Items listed in a dataset
·····
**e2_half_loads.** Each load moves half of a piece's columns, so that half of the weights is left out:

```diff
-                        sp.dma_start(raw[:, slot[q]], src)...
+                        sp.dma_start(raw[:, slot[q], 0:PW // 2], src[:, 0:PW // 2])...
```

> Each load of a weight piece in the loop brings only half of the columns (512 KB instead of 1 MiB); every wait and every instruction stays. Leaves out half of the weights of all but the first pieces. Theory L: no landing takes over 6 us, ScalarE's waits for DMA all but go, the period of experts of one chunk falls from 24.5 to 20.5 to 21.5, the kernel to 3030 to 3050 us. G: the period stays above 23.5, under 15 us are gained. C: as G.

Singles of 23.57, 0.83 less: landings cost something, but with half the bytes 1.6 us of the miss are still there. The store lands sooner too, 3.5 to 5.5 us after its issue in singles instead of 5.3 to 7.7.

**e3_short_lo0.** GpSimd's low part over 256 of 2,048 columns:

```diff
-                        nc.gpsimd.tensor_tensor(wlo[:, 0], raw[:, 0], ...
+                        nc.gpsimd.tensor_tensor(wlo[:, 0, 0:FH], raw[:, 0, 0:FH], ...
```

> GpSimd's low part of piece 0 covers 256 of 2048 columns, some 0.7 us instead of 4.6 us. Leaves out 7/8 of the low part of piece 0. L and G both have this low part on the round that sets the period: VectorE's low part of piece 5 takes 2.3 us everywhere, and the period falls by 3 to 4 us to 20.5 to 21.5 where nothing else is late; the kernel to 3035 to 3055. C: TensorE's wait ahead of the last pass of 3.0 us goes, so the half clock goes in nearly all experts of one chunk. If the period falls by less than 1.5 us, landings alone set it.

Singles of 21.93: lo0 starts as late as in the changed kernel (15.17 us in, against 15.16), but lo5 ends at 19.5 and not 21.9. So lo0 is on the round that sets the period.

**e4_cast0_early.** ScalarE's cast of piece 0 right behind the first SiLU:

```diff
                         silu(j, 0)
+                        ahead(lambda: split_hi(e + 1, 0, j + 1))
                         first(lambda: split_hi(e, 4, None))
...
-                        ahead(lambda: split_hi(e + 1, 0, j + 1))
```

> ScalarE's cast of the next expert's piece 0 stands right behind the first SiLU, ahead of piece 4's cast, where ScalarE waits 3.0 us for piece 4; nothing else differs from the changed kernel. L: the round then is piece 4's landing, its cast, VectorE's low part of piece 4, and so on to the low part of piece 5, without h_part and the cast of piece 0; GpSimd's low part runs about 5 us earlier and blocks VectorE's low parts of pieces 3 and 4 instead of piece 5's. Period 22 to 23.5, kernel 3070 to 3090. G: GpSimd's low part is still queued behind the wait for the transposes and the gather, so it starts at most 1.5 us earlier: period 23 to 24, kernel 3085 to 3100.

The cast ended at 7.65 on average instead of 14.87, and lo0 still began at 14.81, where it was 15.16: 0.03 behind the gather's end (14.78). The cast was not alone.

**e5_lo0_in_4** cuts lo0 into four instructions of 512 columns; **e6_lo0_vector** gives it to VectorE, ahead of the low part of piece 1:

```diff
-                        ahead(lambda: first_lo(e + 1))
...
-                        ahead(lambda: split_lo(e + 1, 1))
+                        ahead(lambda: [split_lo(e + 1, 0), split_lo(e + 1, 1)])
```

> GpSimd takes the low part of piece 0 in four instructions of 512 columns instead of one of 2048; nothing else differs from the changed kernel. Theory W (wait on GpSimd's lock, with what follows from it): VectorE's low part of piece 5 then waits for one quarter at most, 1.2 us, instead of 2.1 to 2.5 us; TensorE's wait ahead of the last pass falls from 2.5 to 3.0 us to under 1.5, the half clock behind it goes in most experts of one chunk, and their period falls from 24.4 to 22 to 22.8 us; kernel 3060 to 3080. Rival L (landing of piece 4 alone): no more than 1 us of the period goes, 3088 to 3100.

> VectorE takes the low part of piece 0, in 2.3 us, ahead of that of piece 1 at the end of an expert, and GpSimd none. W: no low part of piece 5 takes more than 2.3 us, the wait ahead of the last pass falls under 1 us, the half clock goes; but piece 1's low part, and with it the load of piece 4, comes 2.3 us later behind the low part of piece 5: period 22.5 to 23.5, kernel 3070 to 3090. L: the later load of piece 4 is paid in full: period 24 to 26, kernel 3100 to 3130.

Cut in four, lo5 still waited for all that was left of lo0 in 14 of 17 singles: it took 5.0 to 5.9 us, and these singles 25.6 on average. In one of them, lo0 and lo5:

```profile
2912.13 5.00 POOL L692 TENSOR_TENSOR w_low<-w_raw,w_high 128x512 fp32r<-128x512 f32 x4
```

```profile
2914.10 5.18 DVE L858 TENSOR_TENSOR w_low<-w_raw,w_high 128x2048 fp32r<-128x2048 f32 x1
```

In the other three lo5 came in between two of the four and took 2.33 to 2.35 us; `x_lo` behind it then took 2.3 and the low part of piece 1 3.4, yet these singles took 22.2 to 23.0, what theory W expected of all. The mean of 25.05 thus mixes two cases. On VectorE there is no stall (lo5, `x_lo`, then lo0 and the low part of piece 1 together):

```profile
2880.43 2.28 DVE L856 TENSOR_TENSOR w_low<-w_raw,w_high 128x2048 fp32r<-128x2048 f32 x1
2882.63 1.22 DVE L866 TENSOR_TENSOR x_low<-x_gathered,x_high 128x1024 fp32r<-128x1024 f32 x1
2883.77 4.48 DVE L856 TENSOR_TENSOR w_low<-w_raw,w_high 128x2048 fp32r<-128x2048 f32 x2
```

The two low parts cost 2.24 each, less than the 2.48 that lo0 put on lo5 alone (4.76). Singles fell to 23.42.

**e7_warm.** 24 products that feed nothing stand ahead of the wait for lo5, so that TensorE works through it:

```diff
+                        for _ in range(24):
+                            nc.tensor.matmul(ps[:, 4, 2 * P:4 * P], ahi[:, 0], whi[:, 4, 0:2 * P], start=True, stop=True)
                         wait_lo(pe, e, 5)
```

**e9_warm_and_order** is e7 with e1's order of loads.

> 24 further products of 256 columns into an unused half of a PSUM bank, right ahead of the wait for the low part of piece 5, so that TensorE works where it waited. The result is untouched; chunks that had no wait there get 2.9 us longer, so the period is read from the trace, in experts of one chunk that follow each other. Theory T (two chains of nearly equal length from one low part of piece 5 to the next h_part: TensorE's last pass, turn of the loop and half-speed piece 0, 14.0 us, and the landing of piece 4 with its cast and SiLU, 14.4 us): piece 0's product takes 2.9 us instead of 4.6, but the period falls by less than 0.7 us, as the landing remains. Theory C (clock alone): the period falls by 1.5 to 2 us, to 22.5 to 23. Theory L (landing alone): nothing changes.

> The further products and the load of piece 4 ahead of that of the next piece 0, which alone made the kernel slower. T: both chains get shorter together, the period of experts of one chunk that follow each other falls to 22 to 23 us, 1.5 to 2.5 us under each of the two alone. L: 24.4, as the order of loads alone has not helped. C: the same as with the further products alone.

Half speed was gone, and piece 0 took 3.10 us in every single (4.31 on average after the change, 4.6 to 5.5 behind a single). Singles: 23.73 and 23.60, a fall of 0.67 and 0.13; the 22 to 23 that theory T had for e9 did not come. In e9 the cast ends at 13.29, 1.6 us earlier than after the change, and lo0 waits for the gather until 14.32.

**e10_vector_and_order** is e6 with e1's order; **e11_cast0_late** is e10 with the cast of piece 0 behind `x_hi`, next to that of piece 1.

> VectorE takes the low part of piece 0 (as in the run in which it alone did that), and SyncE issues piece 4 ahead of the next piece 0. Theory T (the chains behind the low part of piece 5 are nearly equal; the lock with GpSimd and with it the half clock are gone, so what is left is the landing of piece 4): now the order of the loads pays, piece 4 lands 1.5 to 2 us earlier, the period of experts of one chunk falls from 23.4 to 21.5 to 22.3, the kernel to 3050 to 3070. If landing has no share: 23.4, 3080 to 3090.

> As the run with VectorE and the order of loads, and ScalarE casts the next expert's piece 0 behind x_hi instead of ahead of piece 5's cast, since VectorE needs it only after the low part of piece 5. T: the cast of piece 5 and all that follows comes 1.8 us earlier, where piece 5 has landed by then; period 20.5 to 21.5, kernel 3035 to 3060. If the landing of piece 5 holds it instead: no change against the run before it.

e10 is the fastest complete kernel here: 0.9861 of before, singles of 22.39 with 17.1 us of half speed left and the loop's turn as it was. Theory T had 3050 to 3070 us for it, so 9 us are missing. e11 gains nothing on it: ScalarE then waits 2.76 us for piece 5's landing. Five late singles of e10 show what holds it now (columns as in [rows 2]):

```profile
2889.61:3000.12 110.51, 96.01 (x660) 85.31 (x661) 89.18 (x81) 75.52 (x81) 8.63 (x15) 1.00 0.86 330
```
·····
§ EXERCISE OBJECTIVE: Repeat only the lines from the one holding "e10 is the fastest" through the last line of the data.

§ ANSWER BOX:
e10 is the fastest complete kernel here: 0.9861 of before, singles of 22.39 with 17.1 us of half speed left and the loop's turn as it was. Theory T had 3050 to 3070 us for it, so 9 us are missing. e11 gains nothing on it: ScalarE then waits 2.76 us for piece 5's landing. Five late singles of e10 show what holds it now (columns as in [rows 2]):

```profile
2889.61:3000.12 110.51, 96.01 (x660) 85.31 (x661) 89.18 (x81) 75.52 (x81) 8.63 (x15) 1.00 0.86 330
```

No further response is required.